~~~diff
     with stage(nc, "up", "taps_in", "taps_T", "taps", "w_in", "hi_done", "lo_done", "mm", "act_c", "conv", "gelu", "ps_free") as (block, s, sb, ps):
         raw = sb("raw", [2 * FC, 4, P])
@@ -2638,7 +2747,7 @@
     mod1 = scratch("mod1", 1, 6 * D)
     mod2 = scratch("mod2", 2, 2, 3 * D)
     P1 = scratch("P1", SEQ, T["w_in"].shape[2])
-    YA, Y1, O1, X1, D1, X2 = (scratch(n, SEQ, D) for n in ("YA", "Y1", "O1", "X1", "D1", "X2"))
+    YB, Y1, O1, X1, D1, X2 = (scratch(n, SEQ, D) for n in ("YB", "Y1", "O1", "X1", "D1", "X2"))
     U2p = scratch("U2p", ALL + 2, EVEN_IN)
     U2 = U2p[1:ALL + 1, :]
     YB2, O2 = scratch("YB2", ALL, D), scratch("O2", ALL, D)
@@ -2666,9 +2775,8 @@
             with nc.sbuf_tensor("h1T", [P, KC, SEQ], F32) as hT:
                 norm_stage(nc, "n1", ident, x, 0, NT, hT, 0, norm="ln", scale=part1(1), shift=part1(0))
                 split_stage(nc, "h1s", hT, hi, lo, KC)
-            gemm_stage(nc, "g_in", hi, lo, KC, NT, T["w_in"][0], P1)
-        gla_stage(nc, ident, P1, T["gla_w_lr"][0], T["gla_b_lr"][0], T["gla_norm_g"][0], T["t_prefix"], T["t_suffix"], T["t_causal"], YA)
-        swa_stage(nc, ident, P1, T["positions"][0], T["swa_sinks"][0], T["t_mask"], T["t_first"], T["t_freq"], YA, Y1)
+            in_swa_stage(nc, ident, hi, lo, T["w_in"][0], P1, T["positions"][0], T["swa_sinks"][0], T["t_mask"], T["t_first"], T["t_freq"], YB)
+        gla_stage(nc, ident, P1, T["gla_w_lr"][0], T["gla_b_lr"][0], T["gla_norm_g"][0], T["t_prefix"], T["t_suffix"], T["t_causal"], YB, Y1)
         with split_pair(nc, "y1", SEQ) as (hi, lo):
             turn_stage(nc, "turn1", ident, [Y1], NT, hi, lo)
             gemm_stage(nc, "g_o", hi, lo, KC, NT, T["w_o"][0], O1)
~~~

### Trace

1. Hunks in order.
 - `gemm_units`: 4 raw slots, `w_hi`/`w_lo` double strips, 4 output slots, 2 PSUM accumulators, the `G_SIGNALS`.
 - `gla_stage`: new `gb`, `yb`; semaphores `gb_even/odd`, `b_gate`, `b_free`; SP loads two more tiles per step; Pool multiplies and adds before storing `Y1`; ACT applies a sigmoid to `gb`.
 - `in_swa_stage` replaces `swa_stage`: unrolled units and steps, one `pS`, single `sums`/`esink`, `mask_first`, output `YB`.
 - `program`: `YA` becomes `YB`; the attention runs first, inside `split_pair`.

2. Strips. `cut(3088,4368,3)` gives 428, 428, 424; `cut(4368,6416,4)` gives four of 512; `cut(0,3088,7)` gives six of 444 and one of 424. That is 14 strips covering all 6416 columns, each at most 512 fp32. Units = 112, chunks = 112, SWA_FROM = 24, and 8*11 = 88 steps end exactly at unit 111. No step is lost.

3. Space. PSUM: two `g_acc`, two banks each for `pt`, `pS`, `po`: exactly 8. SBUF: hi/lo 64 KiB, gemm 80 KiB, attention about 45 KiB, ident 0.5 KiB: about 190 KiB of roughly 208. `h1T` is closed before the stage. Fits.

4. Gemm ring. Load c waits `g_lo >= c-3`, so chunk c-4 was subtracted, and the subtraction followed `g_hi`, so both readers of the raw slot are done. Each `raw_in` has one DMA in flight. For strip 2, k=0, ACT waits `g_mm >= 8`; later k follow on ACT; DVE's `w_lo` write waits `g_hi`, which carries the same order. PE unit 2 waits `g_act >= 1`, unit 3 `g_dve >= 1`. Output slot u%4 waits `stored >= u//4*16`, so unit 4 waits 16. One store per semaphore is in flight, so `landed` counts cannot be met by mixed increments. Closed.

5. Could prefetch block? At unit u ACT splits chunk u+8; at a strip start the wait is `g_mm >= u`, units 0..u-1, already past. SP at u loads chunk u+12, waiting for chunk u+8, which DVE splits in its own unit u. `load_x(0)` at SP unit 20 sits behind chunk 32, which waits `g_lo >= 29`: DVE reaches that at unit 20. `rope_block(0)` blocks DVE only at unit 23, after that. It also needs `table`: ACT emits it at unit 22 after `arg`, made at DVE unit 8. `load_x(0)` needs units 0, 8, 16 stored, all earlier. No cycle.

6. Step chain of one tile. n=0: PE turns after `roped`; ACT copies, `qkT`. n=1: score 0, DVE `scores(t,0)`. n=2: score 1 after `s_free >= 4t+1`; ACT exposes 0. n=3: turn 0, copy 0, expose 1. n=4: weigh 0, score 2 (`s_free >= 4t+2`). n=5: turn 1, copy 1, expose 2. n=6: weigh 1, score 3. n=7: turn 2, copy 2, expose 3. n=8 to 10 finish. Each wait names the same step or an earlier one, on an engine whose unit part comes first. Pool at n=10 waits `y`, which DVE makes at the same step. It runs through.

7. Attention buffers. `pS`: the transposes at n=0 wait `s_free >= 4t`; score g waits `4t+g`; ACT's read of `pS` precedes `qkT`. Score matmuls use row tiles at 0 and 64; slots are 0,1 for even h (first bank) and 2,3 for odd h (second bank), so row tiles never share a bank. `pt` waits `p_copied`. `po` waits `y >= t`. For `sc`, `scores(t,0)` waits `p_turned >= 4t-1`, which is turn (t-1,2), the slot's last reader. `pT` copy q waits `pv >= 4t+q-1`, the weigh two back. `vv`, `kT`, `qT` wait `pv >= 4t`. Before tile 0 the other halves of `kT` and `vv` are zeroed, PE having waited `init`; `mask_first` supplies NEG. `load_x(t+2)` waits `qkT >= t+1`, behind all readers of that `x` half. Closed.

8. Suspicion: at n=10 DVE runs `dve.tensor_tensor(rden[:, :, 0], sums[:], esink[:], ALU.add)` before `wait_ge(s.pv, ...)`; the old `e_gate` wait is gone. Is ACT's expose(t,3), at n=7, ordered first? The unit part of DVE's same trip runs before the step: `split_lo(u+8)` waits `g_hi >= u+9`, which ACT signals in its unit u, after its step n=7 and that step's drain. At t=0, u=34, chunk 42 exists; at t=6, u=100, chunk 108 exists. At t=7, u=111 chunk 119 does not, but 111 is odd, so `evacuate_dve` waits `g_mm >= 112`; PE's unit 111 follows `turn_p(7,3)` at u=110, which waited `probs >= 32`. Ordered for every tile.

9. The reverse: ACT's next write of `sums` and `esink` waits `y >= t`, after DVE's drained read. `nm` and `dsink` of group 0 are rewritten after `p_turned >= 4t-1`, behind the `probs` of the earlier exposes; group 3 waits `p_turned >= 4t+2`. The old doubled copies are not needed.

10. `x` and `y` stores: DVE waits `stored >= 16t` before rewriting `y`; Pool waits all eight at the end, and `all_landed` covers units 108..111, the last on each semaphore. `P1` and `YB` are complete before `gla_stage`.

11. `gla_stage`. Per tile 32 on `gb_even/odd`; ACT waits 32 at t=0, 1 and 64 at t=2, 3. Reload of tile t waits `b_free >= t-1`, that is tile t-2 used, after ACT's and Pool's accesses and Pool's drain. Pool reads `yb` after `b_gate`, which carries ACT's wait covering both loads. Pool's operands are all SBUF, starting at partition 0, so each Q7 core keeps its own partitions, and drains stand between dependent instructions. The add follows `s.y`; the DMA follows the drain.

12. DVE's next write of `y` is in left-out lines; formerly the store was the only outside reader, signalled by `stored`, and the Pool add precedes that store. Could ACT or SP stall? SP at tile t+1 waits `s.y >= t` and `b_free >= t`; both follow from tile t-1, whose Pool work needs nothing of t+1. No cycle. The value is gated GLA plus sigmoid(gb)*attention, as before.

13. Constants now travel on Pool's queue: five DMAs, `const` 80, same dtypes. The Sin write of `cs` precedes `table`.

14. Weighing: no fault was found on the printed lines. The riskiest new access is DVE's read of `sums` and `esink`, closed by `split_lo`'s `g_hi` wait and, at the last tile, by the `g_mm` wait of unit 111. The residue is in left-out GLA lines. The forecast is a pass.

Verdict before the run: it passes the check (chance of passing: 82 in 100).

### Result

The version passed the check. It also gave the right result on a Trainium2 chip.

______________________________

- [HOW TO COMPLETE THIS TASK]
Only the lines from the one with "14. Weighing: no" through the final line above belong in the answer, each reproduced word for word.

- [FINAL ANSWER]
14. Weighing: no fault was found on the printed lines. The riskiest new access is DVE's read of `sums` and `esink`, closed by `split_lo`'s `g_hi` wait and, at the last tile, by the `g_mm` wait of unit 111. The residue is in left-out GLA lines. The forecast is a pass.

Verdict before the run: it passes the check (chance of passing: 82 in 100).

### Result

The version passed the check. It also gave the right result on a Trainium2 chip.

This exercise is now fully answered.